# Work required
Every entry needs to be printed exactly, please.

[Dataset excerpts]
============

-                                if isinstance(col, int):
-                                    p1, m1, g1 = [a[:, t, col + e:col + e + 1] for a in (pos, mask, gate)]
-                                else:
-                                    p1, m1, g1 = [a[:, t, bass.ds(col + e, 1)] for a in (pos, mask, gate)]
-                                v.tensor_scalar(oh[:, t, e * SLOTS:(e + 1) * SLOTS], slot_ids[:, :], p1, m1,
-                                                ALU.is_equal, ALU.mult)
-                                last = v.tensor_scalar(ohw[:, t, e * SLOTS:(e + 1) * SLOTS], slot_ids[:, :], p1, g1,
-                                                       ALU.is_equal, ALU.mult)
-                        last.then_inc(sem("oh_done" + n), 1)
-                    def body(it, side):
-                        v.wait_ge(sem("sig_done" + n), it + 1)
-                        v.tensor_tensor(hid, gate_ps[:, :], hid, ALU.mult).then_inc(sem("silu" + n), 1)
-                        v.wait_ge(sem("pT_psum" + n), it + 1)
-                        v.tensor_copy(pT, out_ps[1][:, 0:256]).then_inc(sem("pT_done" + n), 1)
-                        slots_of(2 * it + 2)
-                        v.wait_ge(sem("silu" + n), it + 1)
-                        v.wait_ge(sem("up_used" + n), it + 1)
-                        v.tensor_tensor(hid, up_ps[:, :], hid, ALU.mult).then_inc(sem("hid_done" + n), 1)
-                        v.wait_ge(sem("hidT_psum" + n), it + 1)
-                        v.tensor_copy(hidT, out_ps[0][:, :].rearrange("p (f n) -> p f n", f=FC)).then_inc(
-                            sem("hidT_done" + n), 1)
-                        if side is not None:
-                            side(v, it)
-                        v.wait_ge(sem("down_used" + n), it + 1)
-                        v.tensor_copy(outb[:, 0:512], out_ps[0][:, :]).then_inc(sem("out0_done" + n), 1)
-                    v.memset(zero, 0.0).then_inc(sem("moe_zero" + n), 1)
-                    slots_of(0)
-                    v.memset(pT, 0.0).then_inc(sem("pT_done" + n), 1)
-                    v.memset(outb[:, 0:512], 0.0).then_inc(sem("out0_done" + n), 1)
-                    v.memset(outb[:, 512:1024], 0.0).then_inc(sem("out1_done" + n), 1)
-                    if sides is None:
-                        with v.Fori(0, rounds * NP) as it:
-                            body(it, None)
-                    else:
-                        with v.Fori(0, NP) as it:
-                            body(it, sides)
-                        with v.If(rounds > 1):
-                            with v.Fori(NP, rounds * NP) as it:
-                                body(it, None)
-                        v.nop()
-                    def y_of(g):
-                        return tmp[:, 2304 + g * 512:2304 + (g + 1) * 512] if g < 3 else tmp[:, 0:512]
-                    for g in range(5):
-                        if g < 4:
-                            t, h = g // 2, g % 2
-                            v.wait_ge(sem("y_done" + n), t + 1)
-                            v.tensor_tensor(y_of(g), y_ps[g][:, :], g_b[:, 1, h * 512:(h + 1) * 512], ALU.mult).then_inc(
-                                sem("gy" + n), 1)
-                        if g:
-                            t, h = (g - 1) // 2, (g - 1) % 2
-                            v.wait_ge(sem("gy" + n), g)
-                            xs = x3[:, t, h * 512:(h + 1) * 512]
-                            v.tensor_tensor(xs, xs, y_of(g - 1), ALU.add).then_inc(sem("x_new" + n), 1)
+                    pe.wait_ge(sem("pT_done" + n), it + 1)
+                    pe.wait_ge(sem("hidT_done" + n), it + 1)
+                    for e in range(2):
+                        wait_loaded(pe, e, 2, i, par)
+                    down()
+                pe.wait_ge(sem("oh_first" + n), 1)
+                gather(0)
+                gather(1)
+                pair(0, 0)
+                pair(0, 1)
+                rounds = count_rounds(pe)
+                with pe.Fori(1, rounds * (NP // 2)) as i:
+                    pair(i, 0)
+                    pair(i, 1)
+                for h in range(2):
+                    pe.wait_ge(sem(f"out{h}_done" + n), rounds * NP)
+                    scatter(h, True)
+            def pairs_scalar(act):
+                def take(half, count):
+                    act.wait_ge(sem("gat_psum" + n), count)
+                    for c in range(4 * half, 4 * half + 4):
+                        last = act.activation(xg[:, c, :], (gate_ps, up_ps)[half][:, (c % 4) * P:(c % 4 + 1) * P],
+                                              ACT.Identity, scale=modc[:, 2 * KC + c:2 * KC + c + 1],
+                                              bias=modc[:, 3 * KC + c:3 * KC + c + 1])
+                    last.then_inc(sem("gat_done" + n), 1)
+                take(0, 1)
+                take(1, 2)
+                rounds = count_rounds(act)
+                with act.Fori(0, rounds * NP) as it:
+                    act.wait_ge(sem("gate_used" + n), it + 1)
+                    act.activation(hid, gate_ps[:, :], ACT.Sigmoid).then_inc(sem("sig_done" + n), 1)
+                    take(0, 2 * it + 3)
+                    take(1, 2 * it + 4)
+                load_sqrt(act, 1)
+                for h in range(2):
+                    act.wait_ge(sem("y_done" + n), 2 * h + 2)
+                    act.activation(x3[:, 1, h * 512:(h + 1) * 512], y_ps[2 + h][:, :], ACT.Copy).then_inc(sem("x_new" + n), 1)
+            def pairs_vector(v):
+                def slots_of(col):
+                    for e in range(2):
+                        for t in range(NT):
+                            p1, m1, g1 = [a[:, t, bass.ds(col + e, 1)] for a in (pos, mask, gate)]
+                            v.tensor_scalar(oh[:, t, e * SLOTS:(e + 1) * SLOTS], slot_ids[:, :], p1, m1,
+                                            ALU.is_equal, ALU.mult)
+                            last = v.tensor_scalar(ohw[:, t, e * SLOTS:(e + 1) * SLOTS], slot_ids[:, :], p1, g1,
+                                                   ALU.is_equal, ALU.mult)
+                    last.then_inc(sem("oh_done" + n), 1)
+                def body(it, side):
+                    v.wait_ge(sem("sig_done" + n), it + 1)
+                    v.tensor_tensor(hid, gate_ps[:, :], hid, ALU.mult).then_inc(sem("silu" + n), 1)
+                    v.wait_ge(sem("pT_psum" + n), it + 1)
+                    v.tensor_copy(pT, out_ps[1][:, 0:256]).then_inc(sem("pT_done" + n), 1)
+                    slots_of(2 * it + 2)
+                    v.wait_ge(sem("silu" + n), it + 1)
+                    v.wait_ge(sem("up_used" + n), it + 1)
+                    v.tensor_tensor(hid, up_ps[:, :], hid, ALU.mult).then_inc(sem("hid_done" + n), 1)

============

# Exercise result
-                                if isinstance(col, int):
-                                    p1, m1, g1 = [a[:, t, col + e:col + e + 1] for a in (pos, mask, gate)]
-                                else:
-                                    p1, m1, g1 = [a[:, t, bass.ds(col + e, 1)] for a in (pos, mask, gate)]
-                                v.tensor_scalar(oh[:, t, e * SLOTS:(e + 1) * SLOTS], slot_ids[:, :], p1, m1,
-                                                ALU.is_equal, ALU.mult)
-                                last = v.tensor_scalar(ohw[:, t, e * SLOTS:(e + 1) * SLOTS], slot_ids[:, :], p1, g1,
-                                                       ALU.is_equal, ALU.mult)
-                        last.then_inc(sem("oh_done" + n), 1)
-                    def body(it, side):
-                        v.wait_ge(sem("sig_done" + n), it + 1)
-                        v.tensor_tensor(hid, gate_ps[:, :], hid, ALU.mult).then_inc(sem("silu" + n), 1)
-                        v.wait_ge(sem("pT_psum" + n), it + 1)
-                        v.tensor_copy(pT, out_ps[1][:, 0:256]).then_inc(sem("pT_done" + n), 1)
-                        slots_of(2 * it + 2)
-                        v.wait_ge(sem("silu" + n), it + 1)
-                        v.wait_ge(sem("up_used" + n), it + 1)
-                        v.tensor_tensor(hid, up_ps[:, :], hid, ALU.mult).then_inc(sem("hid_done" + n), 1)
-                        v.wait_ge(sem("hidT_psum" + n), it + 1)
-                        v.tensor_copy(hidT, out_ps[0][:, :].rearrange("p (f n) -> p f n", f=FC)).then_inc(
-                            sem("hidT_done" + n), 1)
-                        if side is not None:
-                            side(v, it)
-                        v.wait_ge(sem("down_used" + n), it + 1)
-                        v.tensor_copy(outb[:, 0:512], out_ps[0][:, :]).then_inc(sem("out0_done" + n), 1)
-                    v.memset(zero, 0.0).then_inc(sem("moe_zero" + n), 1)
-                    slots_of(0)
-                    v.memset(pT, 0.0).then_inc(sem("pT_done" + n), 1)
-                    v.memset(outb[:, 0:512], 0.0).then_inc(sem("out0_done" + n), 1)
-                    v.memset(outb[:, 512:1024], 0.0).then_inc(sem("out1_done" + n), 1)
-                    if sides is None:
-                        with v.Fori(0, rounds * NP) as it:
-                            body(it, None)
-                    else:
-                        with v.Fori(0, NP) as it:
-                            body(it, sides)
-                        with v.If(rounds > 1):
-                            with v.Fori(NP, rounds * NP) as it:
-                                body(it, None)
-                        v.nop()
-                    def y_of(g):
-                        return tmp[:, 2304 + g * 512:2304 + (g + 1) * 512] if g < 3 else tmp[:, 0:512]
-                    for g in range(5):
-                        if g < 4:
-                            t, h = g // 2, g % 2
-                            v.wait_ge(sem("y_done" + n), t + 1)
-                            v.tensor_tensor(y_of(g), y_ps[g][:, :], g_b[:, 1, h * 512:(h + 1) * 512], ALU.mult).then_inc(
-                                sem("gy" + n), 1)
-                        if g:
-                            t, h = (g - 1) // 2, (g - 1) % 2
-                            v.wait_ge(sem("gy" + n), g)
-                            xs = x3[:, t, h * 512:(h + 1) * 512]
-                            v.tensor_tensor(xs, xs, y_of(g - 1), ALU.add).then_inc(sem("x_new" + n), 1)
+                    pe.wait_ge(sem("pT_done" + n), it + 1)
+                    pe.wait_ge(sem("hidT_done" + n), it + 1)
+                    for e in range(2):
+                        wait_loaded(pe, e, 2, i, par)
+                    down()
+                pe.wait_ge(sem("oh_first" + n), 1)
+                gather(0)
+                gather(1)
+                pair(0, 0)
+                pair(0, 1)
+                rounds = count_rounds(pe)
+                with pe.Fori(1, rounds * (NP // 2)) as i:
+                    pair(i, 0)
+                    pair(i, 1)
+                for h in range(2):
+                    pe.wait_ge(sem(f"out{h}_done" + n), rounds * NP)
+                    scatter(h, True)
+            def pairs_scalar(act):
+                def take(half, count):
+                    act.wait_ge(sem("gat_psum" + n), count)
+                    for c in range(4 * half, 4 * half + 4):
+                        last = act.activation(xg[:, c, :], (gate_ps, up_ps)[half][:, (c % 4) * P:(c % 4 + 1) * P],
+                                              ACT.Identity, scale=modc[:, 2 * KC + c:2 * KC + c + 1],
+                                              bias=modc[:, 3 * KC + c:3 * KC + c + 1])
+                    last.then_inc(sem("gat_done" + n), 1)
+                take(0, 1)
+                take(1, 2)
+                rounds = count_rounds(act)
+                with act.Fori(0, rounds * NP) as it:
+                    act.wait_ge(sem("gate_used" + n), it + 1)
+                    act.activation(hid, gate_ps[:, :], ACT.Sigmoid).then_inc(sem("sig_done" + n), 1)
+                    take(0, 2 * it + 3)
+                    take(1, 2 * it + 4)
+                load_sqrt(act, 1)
+                for h in range(2):
+                    act.wait_ge(sem("y_done" + n), 2 * h + 2)
+                    act.activation(x3[:, 1, h * 512:(h + 1) * 512], y_ps[2 + h][:, :], ACT.Copy).then_inc(sem("x_new" + n), 1)
+            def pairs_vector(v):
+                def slots_of(col):
+                    for e in range(2):
+                        for t in range(NT):
+                            p1, m1, g1 = [a[:, t, bass.ds(col + e, 1)] for a in (pos, mask, gate)]
+                            v.tensor_scalar(oh[:, t, e * SLOTS:(e + 1) * SLOTS], slot_ids[:, :], p1, m1,
+                                            ALU.is_equal, ALU.mult)
+                            last = v.tensor_scalar(ohw[:, t, e * SLOTS:(e + 1) * SLOTS], slot_ids[:, :], p1, g1,
+                                                   ALU.is_equal, ALU.mult)
+                    last.then_inc(sem("oh_done" + n), 1)
+                def body(it, side):
+                    v.wait_ge(sem("sig_done" + n), it + 1)
+                    v.tensor_tensor(hid, gate_ps[:, :], hid, ALU.mult).then_inc(sem("silu" + n), 1)
+                    v.wait_ge(sem("pT_psum" + n), it + 1)
+                    v.tensor_copy(pT, out_ps[1][:, 0:256]).then_inc(sem("pT_done" + n), 1)
+                    slots_of(2 * it + 2)
+                    v.wait_ge(sem("silu" + n), it + 1)
+                    v.wait_ge(sem("up_used" + n), it + 1)
+                    v.tensor_tensor(hid, up_ps[:, :], hid, ALU.mult).then_inc(sem("hid_done" + n), 1)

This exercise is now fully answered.